INPUT DATA.
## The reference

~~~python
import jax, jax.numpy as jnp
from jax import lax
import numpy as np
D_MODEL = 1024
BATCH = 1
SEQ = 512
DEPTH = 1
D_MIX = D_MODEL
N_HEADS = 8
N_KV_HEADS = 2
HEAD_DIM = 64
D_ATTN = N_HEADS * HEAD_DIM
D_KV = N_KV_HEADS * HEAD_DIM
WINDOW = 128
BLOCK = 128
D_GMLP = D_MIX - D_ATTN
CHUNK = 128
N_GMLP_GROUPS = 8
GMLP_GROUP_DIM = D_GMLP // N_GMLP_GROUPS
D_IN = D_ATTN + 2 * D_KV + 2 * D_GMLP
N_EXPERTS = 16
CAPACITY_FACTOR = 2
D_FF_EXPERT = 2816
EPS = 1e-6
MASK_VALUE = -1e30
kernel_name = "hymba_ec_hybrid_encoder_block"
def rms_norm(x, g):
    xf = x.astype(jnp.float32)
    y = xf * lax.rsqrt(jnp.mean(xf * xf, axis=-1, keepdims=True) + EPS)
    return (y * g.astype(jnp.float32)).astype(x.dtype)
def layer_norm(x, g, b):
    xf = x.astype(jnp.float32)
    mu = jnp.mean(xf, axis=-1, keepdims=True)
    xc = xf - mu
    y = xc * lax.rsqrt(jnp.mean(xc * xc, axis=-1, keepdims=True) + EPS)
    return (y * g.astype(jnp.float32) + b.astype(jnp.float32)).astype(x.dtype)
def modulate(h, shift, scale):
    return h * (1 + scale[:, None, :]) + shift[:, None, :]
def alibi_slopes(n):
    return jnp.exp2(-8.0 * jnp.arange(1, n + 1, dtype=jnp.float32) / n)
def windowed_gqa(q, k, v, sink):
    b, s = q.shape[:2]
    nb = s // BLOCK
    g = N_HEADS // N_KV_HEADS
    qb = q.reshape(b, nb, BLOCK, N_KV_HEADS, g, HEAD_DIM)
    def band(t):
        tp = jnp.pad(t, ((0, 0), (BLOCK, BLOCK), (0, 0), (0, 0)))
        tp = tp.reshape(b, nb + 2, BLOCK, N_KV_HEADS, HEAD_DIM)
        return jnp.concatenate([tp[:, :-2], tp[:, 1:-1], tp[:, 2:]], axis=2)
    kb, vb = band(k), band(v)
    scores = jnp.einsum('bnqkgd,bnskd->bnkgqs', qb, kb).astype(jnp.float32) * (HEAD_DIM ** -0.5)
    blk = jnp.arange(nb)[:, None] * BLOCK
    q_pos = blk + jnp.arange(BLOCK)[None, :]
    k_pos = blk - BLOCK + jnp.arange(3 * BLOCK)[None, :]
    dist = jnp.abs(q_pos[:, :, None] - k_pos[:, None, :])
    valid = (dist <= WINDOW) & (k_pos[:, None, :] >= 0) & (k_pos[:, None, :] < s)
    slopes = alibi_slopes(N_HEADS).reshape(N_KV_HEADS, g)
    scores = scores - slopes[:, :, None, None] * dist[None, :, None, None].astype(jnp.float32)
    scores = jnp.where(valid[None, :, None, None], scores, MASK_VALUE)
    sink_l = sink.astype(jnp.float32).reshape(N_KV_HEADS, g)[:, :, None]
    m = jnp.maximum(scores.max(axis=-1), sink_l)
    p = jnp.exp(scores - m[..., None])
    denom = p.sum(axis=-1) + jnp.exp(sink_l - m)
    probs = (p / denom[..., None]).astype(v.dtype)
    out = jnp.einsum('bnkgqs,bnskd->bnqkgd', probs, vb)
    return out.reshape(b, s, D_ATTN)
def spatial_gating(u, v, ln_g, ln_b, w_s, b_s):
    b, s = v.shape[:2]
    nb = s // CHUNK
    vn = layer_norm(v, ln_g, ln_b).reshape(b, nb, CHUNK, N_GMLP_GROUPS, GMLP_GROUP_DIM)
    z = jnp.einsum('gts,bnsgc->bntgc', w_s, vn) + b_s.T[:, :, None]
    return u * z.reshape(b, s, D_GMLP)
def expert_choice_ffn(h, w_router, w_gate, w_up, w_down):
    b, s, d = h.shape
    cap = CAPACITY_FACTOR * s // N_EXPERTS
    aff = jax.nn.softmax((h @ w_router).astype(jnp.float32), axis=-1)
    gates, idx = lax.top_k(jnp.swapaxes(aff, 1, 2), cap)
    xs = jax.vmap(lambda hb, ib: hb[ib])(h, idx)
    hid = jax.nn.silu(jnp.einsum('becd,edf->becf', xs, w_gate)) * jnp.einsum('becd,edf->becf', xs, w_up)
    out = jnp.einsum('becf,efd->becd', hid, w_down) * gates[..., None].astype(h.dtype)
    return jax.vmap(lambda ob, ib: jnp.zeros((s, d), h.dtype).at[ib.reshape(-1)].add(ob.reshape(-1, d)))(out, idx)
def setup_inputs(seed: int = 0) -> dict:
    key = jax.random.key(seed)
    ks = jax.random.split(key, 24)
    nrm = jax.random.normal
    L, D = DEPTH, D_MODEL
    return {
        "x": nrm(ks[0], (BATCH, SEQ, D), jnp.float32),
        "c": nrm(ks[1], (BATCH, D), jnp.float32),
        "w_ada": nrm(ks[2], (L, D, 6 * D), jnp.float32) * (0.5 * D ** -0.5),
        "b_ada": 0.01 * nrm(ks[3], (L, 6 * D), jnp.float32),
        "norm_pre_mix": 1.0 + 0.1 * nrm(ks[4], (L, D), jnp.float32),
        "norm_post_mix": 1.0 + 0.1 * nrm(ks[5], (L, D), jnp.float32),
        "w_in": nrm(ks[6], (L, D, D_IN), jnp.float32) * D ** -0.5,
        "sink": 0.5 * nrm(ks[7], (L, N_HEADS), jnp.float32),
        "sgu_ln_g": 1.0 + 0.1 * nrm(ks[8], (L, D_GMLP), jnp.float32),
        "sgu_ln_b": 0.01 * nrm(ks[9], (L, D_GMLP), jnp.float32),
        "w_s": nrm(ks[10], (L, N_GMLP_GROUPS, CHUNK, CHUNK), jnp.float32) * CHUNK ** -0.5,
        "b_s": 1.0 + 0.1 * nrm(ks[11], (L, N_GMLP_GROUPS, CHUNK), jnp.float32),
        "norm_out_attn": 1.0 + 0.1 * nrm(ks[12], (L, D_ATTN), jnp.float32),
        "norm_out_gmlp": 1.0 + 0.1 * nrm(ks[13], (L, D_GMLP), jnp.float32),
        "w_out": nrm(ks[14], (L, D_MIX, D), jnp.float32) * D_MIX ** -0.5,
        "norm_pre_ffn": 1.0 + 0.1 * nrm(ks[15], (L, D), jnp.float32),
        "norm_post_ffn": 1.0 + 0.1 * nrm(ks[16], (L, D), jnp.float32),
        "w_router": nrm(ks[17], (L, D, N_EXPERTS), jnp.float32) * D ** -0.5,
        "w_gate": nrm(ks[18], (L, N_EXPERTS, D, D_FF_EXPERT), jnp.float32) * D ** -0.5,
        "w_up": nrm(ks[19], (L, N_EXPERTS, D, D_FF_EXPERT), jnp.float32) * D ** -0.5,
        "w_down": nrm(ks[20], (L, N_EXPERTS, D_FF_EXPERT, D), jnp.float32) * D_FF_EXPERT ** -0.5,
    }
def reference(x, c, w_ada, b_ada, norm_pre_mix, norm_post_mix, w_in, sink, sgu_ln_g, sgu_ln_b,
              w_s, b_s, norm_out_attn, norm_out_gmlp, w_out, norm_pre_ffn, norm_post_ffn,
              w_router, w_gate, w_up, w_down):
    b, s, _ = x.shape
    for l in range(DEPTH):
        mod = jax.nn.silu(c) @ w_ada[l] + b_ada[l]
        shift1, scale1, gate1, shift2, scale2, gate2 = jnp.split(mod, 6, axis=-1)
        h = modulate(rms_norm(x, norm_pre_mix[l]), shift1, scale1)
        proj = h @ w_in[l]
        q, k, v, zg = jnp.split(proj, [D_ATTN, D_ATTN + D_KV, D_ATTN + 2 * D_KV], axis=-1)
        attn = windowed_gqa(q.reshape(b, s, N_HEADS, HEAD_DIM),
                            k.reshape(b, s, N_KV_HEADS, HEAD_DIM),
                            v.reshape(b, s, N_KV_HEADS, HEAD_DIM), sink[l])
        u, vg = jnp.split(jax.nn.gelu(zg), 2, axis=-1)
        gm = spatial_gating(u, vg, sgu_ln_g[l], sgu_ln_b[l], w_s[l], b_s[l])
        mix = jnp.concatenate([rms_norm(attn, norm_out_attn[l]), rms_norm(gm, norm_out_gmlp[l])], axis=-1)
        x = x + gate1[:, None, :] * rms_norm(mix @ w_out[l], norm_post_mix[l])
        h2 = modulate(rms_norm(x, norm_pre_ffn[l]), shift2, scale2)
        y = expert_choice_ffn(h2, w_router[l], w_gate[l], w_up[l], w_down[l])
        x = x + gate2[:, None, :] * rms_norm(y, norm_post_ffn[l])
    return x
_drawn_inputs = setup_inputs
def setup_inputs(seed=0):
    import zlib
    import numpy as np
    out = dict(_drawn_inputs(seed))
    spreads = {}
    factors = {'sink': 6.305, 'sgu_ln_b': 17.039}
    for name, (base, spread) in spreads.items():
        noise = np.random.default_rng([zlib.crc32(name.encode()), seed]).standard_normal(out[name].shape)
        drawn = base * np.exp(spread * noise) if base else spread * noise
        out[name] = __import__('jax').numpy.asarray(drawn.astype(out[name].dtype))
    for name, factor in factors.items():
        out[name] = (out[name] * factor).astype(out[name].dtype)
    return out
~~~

WORK ITEM.
Which lines hold the string "DEPTH"? Copy all of them from the data above.

RESPONSE BELOW.
DEPTH = 1
    L, D = DEPTH, D_MODEL
    for l in range(DEPTH):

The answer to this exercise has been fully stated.